**REQUIRED WORK:** Everything in the listing below from the line containing "14. Trace of" through the line containing "- Vector: dot" must be repeated exactly; the remaining lines are not wanted.

**MATERIAL FOR THIS EXERCISE:**
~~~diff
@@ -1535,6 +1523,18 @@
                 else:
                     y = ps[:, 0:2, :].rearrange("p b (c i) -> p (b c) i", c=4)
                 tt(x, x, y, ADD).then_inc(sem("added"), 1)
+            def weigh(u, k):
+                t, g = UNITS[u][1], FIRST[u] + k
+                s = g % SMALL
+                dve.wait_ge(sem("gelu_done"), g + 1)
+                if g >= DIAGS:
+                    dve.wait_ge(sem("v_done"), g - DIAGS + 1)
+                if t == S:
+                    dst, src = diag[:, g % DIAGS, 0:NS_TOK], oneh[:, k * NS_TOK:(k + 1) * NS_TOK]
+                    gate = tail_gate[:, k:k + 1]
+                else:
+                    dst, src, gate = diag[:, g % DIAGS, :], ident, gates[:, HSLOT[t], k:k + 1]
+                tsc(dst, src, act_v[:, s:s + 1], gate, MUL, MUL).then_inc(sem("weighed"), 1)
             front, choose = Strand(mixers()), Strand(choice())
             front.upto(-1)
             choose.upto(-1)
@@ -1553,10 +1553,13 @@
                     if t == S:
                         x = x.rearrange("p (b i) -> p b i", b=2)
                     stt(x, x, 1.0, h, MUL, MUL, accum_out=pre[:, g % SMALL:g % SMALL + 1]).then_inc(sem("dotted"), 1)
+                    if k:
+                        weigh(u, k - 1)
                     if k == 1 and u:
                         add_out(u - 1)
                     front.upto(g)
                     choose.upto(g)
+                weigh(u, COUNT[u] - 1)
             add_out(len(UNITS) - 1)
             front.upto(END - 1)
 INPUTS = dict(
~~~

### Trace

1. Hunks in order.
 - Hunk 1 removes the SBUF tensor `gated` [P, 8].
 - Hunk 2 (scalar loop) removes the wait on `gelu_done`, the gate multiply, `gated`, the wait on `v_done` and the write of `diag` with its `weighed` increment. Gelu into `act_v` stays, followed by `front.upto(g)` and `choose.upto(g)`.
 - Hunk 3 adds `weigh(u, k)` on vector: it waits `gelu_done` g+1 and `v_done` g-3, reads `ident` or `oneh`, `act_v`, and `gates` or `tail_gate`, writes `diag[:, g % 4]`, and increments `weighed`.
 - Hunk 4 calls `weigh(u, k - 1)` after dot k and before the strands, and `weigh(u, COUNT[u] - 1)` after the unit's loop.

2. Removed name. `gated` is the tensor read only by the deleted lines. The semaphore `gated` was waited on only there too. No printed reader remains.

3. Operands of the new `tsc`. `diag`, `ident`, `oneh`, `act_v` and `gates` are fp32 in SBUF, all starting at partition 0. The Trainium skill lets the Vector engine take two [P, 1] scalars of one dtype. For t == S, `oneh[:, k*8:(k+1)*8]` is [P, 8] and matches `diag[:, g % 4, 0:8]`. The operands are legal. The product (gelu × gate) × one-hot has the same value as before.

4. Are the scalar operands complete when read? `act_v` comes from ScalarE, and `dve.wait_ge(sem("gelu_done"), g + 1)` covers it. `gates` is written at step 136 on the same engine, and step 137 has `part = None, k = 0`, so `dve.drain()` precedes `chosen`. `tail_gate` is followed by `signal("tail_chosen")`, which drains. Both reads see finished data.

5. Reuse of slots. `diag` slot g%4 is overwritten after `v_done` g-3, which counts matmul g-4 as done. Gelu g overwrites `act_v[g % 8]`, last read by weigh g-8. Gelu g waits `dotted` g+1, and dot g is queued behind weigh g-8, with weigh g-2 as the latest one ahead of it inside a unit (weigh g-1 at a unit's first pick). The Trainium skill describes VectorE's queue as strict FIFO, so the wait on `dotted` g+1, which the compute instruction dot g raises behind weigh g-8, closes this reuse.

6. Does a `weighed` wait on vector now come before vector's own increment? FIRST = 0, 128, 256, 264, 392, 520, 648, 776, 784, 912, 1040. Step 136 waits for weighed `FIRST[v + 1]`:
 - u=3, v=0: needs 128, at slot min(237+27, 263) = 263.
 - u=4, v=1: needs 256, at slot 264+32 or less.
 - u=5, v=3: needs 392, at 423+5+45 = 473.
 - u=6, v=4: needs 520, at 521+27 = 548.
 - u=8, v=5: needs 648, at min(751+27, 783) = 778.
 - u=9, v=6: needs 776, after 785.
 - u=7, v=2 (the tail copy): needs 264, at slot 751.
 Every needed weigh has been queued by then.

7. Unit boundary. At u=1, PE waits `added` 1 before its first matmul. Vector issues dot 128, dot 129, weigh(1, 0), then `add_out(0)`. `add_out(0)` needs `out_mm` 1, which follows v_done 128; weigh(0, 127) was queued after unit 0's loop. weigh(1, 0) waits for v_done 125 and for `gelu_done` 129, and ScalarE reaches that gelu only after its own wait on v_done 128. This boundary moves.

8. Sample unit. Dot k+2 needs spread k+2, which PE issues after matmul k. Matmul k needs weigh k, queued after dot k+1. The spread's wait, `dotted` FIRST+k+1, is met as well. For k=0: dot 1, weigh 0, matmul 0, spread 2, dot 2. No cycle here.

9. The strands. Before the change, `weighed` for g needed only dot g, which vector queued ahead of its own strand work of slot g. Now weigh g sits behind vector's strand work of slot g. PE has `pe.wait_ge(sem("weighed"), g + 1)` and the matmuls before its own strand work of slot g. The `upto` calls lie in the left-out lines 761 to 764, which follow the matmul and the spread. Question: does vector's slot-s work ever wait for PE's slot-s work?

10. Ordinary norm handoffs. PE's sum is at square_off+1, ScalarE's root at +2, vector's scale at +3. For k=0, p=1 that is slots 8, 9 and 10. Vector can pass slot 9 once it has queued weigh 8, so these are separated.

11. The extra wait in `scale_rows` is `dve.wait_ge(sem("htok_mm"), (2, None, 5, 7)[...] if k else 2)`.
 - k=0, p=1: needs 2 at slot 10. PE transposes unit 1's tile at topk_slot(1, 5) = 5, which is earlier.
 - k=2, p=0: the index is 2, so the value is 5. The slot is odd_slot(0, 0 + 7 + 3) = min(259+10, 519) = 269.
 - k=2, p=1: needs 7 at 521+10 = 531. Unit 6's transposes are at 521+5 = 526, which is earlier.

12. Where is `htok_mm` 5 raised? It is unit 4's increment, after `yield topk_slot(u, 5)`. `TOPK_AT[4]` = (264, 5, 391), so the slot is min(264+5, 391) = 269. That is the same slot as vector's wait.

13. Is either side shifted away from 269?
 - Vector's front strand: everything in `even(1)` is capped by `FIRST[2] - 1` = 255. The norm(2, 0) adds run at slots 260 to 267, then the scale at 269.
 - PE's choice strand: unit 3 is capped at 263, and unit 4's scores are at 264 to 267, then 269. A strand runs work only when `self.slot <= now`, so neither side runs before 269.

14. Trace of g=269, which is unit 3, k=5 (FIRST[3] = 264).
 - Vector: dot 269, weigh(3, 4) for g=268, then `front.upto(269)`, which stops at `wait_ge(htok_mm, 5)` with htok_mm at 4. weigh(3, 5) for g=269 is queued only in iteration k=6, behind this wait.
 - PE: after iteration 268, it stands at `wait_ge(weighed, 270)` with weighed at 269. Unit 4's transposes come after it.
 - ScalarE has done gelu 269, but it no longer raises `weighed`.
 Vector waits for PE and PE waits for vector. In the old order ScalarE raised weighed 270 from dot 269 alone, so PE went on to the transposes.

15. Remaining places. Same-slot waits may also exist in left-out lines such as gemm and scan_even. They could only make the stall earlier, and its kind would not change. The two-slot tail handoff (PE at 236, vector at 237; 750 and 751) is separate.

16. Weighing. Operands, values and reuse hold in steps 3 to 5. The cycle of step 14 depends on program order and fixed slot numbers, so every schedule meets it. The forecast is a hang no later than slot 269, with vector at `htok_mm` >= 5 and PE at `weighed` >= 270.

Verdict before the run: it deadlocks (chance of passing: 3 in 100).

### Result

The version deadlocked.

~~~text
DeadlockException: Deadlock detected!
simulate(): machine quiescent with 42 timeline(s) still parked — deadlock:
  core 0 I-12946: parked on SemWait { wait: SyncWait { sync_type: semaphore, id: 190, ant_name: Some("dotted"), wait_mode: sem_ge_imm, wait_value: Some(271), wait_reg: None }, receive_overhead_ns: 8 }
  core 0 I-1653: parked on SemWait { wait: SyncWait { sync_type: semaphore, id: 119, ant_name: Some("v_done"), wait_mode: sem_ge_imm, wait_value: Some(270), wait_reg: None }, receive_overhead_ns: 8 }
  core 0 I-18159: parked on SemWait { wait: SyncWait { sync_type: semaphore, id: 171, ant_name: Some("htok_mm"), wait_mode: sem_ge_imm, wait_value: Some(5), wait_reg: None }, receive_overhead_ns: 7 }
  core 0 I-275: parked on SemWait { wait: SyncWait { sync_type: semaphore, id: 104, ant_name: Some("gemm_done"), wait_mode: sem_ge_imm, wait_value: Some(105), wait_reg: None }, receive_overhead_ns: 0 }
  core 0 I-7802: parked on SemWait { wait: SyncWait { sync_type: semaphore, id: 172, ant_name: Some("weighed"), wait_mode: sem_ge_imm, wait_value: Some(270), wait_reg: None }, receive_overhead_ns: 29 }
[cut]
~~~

**REPLY:**
14. Trace of g=269, which is unit 3, k=5 (FIRST[3] = 264).
 - Vector: dot 269, weigh(3, 4) for g=268, then `front.upto(269)`, which stops at `wait_ge(htok_mm, 5)` with htok_mm at 4. weigh(3, 5) for g=269 is queued only in iteration k=6, behind this wait.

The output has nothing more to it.